Work required: Would you show every line from the records that holds "transposes"?
** Input for this task follows **
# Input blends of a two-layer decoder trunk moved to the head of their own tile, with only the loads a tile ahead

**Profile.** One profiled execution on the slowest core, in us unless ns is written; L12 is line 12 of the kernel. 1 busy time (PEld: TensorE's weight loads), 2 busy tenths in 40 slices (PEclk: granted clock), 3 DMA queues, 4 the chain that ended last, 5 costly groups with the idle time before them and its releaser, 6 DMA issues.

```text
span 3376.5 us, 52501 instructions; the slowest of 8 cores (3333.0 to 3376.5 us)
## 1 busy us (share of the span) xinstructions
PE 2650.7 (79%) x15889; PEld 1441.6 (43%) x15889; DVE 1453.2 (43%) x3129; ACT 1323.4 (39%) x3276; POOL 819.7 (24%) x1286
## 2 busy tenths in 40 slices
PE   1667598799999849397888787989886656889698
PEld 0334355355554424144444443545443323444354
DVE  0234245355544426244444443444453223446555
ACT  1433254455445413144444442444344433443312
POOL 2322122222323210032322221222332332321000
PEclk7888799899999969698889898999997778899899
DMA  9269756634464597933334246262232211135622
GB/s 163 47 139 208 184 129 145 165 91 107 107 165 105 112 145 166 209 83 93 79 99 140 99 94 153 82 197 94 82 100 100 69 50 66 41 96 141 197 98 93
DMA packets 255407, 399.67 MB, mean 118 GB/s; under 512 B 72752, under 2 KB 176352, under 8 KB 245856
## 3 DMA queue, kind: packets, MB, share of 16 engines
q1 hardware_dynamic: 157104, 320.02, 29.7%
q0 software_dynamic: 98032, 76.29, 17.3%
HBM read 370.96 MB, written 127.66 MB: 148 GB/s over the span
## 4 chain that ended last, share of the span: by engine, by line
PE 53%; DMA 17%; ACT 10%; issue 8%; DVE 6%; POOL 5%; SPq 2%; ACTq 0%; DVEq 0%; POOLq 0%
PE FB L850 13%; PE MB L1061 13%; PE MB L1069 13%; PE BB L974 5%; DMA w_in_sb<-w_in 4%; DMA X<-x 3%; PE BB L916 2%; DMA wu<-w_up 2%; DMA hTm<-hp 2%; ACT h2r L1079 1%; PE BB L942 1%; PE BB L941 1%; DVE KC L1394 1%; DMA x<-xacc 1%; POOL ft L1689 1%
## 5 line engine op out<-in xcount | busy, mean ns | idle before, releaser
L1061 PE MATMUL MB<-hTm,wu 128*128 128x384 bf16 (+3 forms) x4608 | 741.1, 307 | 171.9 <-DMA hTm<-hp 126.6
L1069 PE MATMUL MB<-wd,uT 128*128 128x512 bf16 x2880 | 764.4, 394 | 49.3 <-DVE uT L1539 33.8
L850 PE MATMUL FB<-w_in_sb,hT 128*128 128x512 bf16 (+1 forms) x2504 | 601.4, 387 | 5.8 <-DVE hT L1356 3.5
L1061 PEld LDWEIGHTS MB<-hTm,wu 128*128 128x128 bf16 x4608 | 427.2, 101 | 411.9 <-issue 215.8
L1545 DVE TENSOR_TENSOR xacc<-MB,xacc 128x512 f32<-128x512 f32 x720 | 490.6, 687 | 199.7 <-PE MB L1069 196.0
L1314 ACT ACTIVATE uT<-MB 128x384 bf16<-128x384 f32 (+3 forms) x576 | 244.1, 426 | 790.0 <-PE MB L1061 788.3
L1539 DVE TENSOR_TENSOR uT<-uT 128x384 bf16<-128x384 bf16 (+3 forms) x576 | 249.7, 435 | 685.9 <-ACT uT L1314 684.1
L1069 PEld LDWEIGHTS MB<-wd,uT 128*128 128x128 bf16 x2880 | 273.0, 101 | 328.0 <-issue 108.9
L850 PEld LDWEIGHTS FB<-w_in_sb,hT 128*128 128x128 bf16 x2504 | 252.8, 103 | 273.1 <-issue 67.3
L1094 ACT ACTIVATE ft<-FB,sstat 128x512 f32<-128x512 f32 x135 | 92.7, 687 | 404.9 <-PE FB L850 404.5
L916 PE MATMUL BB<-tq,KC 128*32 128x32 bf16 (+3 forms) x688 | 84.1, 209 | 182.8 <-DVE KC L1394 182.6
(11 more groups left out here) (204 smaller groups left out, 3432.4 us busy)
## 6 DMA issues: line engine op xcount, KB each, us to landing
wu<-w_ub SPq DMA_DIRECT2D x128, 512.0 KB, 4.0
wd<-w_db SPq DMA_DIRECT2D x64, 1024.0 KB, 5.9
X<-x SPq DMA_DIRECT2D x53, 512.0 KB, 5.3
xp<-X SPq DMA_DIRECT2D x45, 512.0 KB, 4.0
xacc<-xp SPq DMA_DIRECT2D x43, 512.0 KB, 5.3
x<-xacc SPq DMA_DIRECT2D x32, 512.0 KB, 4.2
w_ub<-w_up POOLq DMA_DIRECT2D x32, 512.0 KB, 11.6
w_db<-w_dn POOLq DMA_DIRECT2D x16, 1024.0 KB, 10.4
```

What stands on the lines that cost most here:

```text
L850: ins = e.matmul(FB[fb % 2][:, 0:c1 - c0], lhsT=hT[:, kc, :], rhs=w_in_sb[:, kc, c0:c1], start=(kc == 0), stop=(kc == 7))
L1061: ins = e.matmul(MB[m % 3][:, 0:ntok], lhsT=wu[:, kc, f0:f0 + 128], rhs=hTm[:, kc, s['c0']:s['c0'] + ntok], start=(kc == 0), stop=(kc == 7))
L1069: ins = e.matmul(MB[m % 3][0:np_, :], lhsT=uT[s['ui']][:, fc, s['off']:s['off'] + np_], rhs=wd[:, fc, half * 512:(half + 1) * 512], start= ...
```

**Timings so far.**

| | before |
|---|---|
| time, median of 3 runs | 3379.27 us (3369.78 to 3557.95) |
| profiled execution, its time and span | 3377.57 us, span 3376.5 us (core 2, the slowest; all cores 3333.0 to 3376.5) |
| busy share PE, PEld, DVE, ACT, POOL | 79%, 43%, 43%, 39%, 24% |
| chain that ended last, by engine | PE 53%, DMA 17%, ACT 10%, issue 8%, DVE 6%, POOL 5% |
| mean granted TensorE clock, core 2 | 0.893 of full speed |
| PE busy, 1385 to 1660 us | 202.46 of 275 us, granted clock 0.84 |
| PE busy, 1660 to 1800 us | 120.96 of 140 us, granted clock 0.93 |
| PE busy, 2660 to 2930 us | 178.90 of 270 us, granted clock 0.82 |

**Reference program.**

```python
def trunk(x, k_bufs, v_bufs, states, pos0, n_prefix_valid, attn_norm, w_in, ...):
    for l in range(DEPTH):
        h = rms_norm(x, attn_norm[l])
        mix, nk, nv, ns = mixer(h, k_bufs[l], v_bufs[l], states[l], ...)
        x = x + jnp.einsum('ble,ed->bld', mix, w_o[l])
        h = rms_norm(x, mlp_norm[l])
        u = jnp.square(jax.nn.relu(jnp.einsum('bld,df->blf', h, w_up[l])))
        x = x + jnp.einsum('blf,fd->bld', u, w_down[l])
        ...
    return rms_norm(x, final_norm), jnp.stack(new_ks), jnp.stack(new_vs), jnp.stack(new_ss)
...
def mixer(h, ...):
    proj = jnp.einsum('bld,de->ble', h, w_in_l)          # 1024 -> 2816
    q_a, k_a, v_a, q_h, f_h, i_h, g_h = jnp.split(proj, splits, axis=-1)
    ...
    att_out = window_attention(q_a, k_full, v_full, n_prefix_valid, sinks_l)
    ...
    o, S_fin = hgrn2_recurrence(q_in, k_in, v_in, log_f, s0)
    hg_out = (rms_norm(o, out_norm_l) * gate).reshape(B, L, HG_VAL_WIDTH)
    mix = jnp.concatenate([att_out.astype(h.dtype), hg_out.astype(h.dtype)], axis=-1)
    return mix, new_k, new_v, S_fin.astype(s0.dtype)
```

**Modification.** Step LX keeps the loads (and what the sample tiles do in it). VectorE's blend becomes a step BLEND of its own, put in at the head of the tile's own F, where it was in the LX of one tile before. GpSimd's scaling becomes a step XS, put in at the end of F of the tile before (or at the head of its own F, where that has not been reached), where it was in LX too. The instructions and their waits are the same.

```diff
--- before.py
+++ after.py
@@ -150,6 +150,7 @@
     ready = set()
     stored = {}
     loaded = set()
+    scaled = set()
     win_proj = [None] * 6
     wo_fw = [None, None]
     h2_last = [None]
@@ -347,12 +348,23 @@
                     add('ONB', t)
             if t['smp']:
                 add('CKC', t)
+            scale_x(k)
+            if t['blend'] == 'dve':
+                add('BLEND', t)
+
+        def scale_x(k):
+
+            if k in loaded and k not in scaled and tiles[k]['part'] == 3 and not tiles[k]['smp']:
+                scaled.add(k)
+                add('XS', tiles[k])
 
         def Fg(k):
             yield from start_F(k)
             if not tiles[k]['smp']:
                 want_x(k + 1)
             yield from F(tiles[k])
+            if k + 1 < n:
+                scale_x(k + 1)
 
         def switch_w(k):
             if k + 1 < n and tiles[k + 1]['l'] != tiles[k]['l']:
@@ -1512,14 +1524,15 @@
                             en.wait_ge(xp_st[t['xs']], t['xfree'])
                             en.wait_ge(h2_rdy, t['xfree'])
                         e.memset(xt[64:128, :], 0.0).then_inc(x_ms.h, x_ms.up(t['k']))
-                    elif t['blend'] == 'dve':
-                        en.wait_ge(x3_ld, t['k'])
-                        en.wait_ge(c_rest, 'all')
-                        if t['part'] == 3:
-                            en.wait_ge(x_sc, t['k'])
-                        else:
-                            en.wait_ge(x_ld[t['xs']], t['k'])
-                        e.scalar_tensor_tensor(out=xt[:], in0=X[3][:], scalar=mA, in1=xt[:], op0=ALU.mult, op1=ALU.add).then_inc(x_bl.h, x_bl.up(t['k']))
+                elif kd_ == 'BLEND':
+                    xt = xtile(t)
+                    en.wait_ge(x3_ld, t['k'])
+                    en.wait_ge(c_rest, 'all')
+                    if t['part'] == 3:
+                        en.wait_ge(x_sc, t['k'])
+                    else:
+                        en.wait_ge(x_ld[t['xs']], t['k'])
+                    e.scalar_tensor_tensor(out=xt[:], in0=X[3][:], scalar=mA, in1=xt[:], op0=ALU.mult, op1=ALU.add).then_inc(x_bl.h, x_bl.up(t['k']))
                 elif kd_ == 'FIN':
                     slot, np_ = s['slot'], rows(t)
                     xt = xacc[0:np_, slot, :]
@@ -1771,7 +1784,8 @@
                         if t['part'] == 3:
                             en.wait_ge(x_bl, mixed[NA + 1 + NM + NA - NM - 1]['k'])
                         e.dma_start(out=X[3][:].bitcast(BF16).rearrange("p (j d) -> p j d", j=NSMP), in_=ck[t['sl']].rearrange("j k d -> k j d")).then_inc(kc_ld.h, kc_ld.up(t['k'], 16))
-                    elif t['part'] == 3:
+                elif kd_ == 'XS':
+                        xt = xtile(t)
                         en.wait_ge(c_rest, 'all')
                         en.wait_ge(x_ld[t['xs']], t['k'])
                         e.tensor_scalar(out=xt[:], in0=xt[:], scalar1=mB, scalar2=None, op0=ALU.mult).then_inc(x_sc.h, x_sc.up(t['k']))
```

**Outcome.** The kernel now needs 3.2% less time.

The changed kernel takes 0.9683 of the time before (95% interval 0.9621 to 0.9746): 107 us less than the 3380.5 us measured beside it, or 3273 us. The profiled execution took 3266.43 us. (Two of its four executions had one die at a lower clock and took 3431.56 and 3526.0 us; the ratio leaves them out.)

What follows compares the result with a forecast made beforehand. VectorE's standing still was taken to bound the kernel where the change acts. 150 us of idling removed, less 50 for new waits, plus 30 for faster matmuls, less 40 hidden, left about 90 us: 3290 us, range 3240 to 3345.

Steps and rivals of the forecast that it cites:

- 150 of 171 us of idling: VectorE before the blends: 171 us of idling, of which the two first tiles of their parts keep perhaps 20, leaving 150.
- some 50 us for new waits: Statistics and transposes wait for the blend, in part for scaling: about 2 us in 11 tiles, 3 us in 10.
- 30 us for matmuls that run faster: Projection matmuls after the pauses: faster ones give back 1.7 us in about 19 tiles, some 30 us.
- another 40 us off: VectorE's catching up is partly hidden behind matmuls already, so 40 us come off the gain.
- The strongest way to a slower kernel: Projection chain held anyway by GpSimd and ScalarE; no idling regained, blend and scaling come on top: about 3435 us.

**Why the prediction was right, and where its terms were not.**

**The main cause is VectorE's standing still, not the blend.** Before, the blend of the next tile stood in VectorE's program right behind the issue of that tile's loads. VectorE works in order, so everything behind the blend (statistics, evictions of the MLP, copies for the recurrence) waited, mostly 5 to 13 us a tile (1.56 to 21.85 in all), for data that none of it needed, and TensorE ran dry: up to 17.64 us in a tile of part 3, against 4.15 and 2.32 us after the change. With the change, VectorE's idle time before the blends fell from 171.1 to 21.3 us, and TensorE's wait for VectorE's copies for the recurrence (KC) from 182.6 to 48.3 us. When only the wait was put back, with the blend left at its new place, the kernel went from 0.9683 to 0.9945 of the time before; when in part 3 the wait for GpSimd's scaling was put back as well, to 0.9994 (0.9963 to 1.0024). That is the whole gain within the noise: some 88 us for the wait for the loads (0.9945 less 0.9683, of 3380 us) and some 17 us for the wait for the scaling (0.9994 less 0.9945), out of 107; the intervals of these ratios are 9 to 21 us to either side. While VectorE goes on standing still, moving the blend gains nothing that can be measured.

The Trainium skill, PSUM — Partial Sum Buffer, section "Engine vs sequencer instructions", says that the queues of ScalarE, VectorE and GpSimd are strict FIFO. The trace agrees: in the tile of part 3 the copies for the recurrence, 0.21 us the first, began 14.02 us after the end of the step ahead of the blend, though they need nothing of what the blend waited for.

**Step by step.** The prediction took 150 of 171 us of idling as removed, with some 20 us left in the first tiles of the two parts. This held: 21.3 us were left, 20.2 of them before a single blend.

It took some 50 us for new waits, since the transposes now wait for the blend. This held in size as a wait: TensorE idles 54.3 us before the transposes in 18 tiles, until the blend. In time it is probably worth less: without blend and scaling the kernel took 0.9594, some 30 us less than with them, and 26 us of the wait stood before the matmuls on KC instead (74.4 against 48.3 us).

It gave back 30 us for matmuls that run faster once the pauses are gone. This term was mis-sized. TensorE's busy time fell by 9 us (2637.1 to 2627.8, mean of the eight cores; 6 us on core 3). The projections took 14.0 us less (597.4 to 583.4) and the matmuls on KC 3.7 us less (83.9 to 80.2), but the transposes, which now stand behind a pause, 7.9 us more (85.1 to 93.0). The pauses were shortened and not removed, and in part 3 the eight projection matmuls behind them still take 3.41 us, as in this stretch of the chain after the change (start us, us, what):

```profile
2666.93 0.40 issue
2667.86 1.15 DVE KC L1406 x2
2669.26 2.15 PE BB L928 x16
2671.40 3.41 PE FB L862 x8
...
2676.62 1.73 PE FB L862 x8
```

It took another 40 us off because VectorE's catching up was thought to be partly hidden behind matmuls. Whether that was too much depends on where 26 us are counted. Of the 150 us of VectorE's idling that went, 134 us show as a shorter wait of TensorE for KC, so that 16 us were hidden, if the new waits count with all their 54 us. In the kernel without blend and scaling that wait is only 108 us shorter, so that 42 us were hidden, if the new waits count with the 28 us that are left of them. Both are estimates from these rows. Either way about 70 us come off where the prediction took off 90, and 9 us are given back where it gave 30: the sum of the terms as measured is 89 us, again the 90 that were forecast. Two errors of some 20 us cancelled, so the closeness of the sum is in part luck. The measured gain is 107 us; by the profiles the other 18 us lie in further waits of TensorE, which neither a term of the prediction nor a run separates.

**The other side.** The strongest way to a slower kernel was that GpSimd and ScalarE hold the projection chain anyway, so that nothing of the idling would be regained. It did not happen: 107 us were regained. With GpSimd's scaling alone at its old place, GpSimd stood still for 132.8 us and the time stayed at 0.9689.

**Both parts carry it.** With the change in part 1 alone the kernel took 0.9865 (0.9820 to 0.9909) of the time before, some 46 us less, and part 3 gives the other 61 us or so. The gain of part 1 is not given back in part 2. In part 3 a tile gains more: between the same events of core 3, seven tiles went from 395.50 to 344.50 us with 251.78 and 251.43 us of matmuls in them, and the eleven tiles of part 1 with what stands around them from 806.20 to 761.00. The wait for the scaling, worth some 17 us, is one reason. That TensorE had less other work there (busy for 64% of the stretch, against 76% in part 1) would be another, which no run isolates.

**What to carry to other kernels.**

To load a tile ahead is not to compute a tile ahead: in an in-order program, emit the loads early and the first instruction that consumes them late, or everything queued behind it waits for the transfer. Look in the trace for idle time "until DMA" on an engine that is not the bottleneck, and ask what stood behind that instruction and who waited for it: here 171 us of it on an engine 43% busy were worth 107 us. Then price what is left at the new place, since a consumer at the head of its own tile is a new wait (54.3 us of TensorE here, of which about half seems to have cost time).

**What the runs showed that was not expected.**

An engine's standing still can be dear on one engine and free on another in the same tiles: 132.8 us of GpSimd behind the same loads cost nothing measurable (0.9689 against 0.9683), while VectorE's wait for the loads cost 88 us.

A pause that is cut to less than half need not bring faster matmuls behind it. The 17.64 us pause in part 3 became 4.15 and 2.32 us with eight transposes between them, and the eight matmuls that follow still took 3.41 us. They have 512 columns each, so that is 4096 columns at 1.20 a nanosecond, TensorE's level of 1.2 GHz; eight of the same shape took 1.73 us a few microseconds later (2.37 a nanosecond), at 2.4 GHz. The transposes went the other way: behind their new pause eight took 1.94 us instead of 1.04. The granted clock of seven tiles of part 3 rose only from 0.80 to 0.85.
** End of Input for this task **
Solved problem:
- some 50 us for new waits: Statistics and transposes wait for the blend, in part for scaling: about 2 us in 11 tiles, 3 us in 10.
It took some 50 us for new waits, since the transposes now wait for the blend. This held in size as a wait: TensorE idles 54.3 us before the transposes in 18 tiles, until the blend. In time it is probably worth less: without blend and scaling the kernel took 0.9594, some 30 us less than with them, and 26 us of the wait stood before the matmuls on KC instead (74.4 against 48.3 us).
It gave back 30 us for matmuls that run faster once the pauses are gone. This term was mis-sized. TensorE's busy time fell by 9 us (2637.1 to 2627.8, mean of the eight cores; 6 us on core 3). The projections took 14.0 us less (597.4 to 583.4) and the matmuls on KC 3.7 us less (83.9 to 80.2), but the transposes, which now stand behind a pause, 7.9 us more (85.1 to 93.0). The pauses were shortened and not removed, and in part 3 the eight projection matmuls behind them still take 3.41 us, as in this stretch of the chain after the change (start us, us, what):
A pause that is cut to less than half need not bring faster matmuls behind it. The 17.64 us pause in part 3 became 4.15 and 2.32 us with eight transposes between them, and the eight matmuls that follow still took 3.41 us. They have 512 columns each, so that is 4096 columns at 1.20 a nanosecond, TensorE's level of 1.2 GHz; eight of the same shape took 1.73 us a few microseconds later (2.37 a nanosecond), at 2.4 GHz. The transposes went the other way: behind their new pause eight took 1.94 us instead of 1.04. The granted clock of seven tiles of part 3 rose only from 0.80 to 0.85.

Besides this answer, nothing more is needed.